Copy each entry below exactly as it appears.

──────── DATA TO PROCESS ────────

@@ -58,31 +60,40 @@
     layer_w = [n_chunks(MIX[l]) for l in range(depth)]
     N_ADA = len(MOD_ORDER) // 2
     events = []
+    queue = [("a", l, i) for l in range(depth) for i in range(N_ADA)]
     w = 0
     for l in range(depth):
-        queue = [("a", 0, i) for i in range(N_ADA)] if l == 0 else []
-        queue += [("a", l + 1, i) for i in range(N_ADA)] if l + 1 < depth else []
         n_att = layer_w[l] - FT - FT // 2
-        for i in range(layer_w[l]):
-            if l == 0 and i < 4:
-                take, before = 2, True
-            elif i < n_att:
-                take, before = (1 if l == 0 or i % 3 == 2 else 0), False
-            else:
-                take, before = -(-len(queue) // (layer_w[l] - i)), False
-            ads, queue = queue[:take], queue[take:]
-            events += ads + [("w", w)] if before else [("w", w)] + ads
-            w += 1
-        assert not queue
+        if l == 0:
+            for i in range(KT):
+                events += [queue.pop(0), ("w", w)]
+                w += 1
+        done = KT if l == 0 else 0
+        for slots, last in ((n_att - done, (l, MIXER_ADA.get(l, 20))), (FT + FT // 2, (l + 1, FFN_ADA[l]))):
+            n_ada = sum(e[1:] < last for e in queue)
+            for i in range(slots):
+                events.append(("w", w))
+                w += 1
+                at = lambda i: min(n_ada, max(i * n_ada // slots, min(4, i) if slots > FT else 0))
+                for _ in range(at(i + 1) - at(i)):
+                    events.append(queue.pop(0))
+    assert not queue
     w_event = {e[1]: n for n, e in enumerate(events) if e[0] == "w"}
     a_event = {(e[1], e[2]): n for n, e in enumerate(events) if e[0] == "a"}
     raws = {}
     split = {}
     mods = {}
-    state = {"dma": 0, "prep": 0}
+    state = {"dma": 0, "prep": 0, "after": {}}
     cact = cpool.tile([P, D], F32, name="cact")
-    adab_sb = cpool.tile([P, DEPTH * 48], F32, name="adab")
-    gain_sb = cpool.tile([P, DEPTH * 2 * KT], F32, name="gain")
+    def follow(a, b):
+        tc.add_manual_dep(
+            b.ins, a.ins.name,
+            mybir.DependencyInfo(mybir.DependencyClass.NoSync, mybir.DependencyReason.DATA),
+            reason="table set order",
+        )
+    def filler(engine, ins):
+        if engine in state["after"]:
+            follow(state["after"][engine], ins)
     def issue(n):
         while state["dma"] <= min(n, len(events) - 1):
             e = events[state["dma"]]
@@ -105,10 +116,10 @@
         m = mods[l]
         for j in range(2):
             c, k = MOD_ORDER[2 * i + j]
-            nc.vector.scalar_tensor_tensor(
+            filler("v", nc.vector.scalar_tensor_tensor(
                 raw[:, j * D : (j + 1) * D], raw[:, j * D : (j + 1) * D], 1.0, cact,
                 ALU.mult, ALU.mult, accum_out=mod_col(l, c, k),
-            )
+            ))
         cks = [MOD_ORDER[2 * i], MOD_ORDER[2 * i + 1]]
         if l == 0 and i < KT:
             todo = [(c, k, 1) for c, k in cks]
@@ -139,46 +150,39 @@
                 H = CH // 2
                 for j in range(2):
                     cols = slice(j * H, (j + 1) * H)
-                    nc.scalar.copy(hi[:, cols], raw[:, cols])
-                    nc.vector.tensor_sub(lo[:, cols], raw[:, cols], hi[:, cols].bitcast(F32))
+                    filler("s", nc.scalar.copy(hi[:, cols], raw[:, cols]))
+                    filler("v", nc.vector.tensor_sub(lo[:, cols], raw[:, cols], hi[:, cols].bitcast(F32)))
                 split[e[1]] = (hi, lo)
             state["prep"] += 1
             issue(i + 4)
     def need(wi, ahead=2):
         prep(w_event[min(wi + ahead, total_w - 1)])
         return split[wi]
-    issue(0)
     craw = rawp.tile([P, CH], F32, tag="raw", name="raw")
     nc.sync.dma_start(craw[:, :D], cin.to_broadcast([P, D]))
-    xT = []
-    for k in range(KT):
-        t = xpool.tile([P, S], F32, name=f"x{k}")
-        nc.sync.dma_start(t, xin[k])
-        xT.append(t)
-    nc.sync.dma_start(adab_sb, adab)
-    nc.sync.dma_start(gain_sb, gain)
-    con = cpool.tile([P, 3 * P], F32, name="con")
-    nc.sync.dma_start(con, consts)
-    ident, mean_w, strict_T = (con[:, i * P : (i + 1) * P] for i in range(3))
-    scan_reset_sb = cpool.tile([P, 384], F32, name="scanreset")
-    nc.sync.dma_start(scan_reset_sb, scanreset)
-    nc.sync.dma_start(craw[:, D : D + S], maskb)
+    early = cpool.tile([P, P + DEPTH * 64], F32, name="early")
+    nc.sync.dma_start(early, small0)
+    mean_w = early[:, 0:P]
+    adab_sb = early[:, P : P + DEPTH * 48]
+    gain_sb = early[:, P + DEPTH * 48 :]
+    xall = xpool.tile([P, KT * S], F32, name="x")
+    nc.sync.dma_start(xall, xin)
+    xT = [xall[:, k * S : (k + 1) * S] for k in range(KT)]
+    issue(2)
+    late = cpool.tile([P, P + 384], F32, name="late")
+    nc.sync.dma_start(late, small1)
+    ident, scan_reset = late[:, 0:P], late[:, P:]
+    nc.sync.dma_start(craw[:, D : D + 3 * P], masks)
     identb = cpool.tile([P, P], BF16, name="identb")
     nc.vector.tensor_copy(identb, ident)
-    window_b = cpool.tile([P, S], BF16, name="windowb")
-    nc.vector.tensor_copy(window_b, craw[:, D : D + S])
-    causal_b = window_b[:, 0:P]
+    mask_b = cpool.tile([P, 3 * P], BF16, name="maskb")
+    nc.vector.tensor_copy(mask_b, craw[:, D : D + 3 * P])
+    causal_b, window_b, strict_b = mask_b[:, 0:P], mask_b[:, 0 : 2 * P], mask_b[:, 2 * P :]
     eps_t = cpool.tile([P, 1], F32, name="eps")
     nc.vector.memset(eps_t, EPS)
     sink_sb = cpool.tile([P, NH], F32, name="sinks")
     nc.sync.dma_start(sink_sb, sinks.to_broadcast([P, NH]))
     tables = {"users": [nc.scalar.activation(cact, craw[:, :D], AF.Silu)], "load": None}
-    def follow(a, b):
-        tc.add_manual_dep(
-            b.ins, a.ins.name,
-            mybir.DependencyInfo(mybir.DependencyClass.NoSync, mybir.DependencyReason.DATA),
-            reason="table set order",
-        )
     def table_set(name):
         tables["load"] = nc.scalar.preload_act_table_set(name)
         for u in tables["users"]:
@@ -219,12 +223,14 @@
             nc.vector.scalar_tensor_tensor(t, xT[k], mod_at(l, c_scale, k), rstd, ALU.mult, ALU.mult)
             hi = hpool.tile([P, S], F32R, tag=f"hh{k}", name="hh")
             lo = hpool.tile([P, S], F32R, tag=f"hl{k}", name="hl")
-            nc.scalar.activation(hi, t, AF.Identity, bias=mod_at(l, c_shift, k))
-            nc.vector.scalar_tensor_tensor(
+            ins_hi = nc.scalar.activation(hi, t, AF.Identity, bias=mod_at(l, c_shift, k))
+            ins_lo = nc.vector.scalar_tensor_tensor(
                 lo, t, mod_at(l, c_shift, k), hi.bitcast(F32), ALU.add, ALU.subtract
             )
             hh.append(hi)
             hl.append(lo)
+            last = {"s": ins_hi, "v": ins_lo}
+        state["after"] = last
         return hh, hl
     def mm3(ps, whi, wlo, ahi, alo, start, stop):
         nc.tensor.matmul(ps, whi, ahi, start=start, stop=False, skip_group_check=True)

────────

→ **ANSWER SPACE**
@@ -58,31 +60,40 @@
     layer_w = [n_chunks(MIX[l]) for l in range(depth)]
     N_ADA = len(MOD_ORDER) // 2
     events = []
+    queue = [("a", l, i) for l in range(depth) for i in range(N_ADA)]
     w = 0
     for l in range(depth):
-        queue = [("a", 0, i) for i in range(N_ADA)] if l == 0 else []
-        queue += [("a", l + 1, i) for i in range(N_ADA)] if l + 1 < depth else []
         n_att = layer_w[l] - FT - FT // 2
-        for i in range(layer_w[l]):
-            if l == 0 and i < 4:
-                take, before = 2, True
-            elif i < n_att:
-                take, before = (1 if l == 0 or i % 3 == 2 else 0), False
-            else:
-                take, before = -(-len(queue) // (layer_w[l] - i)), False
-            ads, queue = queue[:take], queue[take:]
-            events += ads + [("w", w)] if before else [("w", w)] + ads
-            w += 1
-        assert not queue
+        if l == 0:
+            for i in range(KT):
+                events += [queue.pop(0), ("w", w)]
+                w += 1
+        done = KT if l == 0 else 0
+        for slots, last in ((n_att - done, (l, MIXER_ADA.get(l, 20))), (FT + FT // 2, (l + 1, FFN_ADA[l]))):
+            n_ada = sum(e[1:] < last for e in queue)
+            for i in range(slots):
+                events.append(("w", w))
+                w += 1
+                at = lambda i: min(n_ada, max(i * n_ada // slots, min(4, i) if slots > FT else 0))
+                for _ in range(at(i + 1) - at(i)):
+                    events.append(queue.pop(0))
+    assert not queue
     w_event = {e[1]: n for n, e in enumerate(events) if e[0] == "w"}
     a_event = {(e[1], e[2]): n for n, e in enumerate(events) if e[0] == "a"}
     raws = {}
     split = {}
     mods = {}
-    state = {"dma": 0, "prep": 0}
+    state = {"dma": 0, "prep": 0, "after": {}}
     cact = cpool.tile([P, D], F32, name="cact")
-    adab_sb = cpool.tile([P, DEPTH * 48], F32, name="adab")
-    gain_sb = cpool.tile([P, DEPTH * 2 * KT], F32, name="gain")
+    def follow(a, b):
+        tc.add_manual_dep(
+            b.ins, a.ins.name,
+            mybir.DependencyInfo(mybir.DependencyClass.NoSync, mybir.DependencyReason.DATA),
+            reason="table set order",
+        )
+    def filler(engine, ins):
+        if engine in state["after"]:
+            follow(state["after"][engine], ins)
     def issue(n):
         while state["dma"] <= min(n, len(events) - 1):
             e = events[state["dma"]]
@@ -105,10 +116,10 @@
         m = mods[l]
         for j in range(2):
             c, k = MOD_ORDER[2 * i + j]
-            nc.vector.scalar_tensor_tensor(
+            filler("v", nc.vector.scalar_tensor_tensor(
                 raw[:, j * D : (j + 1) * D], raw[:, j * D : (j + 1) * D], 1.0, cact,
                 ALU.mult, ALU.mult, accum_out=mod_col(l, c, k),
-            )
+            ))
         cks = [MOD_ORDER[2 * i], MOD_ORDER[2 * i + 1]]
         if l == 0 and i < KT:
             todo = [(c, k, 1) for c, k in cks]
@@ -139,46 +150,39 @@
                 H = CH // 2
                 for j in range(2):
                     cols = slice(j * H, (j + 1) * H)
-                    nc.scalar.copy(hi[:, cols], raw[:, cols])
-                    nc.vector.tensor_sub(lo[:, cols], raw[:, cols], hi[:, cols].bitcast(F32))
+                    filler("s", nc.scalar.copy(hi[:, cols], raw[:, cols]))
+                    filler("v", nc.vector.tensor_sub(lo[:, cols], raw[:, cols], hi[:, cols].bitcast(F32)))
                 split[e[1]] = (hi, lo)
             state["prep"] += 1
             issue(i + 4)
     def need(wi, ahead=2):
         prep(w_event[min(wi + ahead, total_w - 1)])
         return split[wi]
-    issue(0)
     craw = rawp.tile([P, CH], F32, tag="raw", name="raw")
     nc.sync.dma_start(craw[:, :D], cin.to_broadcast([P, D]))
-    xT = []
-    for k in range(KT):
-        t = xpool.tile([P, S], F32, name=f"x{k}")
-        nc.sync.dma_start(t, xin[k])
-        xT.append(t)
-    nc.sync.dma_start(adab_sb, adab)
-    nc.sync.dma_start(gain_sb, gain)
-    con = cpool.tile([P, 3 * P], F32, name="con")
-    nc.sync.dma_start(con, consts)
-    ident, mean_w, strict_T = (con[:, i * P : (i + 1) * P] for i in range(3))
-    scan_reset_sb = cpool.tile([P, 384], F32, name="scanreset")
-    nc.sync.dma_start(scan_reset_sb, scanreset)
-    nc.sync.dma_start(craw[:, D : D + S], maskb)
+    early = cpool.tile([P, P + DEPTH * 64], F32, name="early")
+    nc.sync.dma_start(early, small0)
+    mean_w = early[:, 0:P]
+    adab_sb = early[:, P : P + DEPTH * 48]
+    gain_sb = early[:, P + DEPTH * 48 :]
+    xall = xpool.tile([P, KT * S], F32, name="x")
+    nc.sync.dma_start(xall, xin)
+    xT = [xall[:, k * S : (k + 1) * S] for k in range(KT)]
+    issue(2)
+    late = cpool.tile([P, P + 384], F32, name="late")
+    nc.sync.dma_start(late, small1)
+    ident, scan_reset = late[:, 0:P], late[:, P:]
+    nc.sync.dma_start(craw[:, D : D + 3 * P], masks)
     identb = cpool.tile([P, P], BF16, name="identb")
     nc.vector.tensor_copy(identb, ident)
-    window_b = cpool.tile([P, S], BF16, name="windowb")
-    nc.vector.tensor_copy(window_b, craw[:, D : D + S])
-    causal_b = window_b[:, 0:P]
+    mask_b = cpool.tile([P, 3 * P], BF16, name="maskb")
+    nc.vector.tensor_copy(mask_b, craw[:, D : D + 3 * P])
+    causal_b, window_b, strict_b = mask_b[:, 0:P], mask_b[:, 0 : 2 * P], mask_b[:, 2 * P :]
     eps_t = cpool.tile([P, 1], F32, name="eps")
     nc.vector.memset(eps_t, EPS)
     sink_sb = cpool.tile([P, NH], F32, name="sinks")
     nc.sync.dma_start(sink_sb, sinks.to_broadcast([P, NH]))
     tables = {"users": [nc.scalar.activation(cact, craw[:, :D], AF.Silu)], "load": None}
-    def follow(a, b):
-        tc.add_manual_dep(
-            b.ins, a.ins.name,
-            mybir.DependencyInfo(mybir.DependencyClass.NoSync, mybir.DependencyReason.DATA),
-            reason="table set order",
-        )
     def table_set(name):
         tables["load"] = nc.scalar.preload_act_table_set(name)
         for u in tables["users"]:
@@ -219,12 +223,14 @@
             nc.vector.scalar_tensor_tensor(t, xT[k], mod_at(l, c_scale, k), rstd, ALU.mult, ALU.mult)
             hi = hpool.tile([P, S], F32R, tag=f"hh{k}", name="hh")
             lo = hpool.tile([P, S], F32R, tag=f"hl{k}", name="hl")
-            nc.scalar.activation(hi, t, AF.Identity, bias=mod_at(l, c_shift, k))
-            nc.vector.scalar_tensor_tensor(
+            ins_hi = nc.scalar.activation(hi, t, AF.Identity, bias=mod_at(l, c_shift, k))
+            ins_lo = nc.vector.scalar_tensor_tensor(
                 lo, t, mod_at(l, c_shift, k), hi.bitcast(F32), ALU.add, ALU.subtract
             )
             hh.append(hi)
             hl.append(lo)
+            last = {"s": ins_hi, "v": ins_lo}
+        state["after"] = last
         return hh, hl
     def mm3(ps, whi, wlo, ahi, alo, start, stop):
         nc.tensor.matmul(ps, whi, ahi, start=start, stop=False, skip_group_check=True)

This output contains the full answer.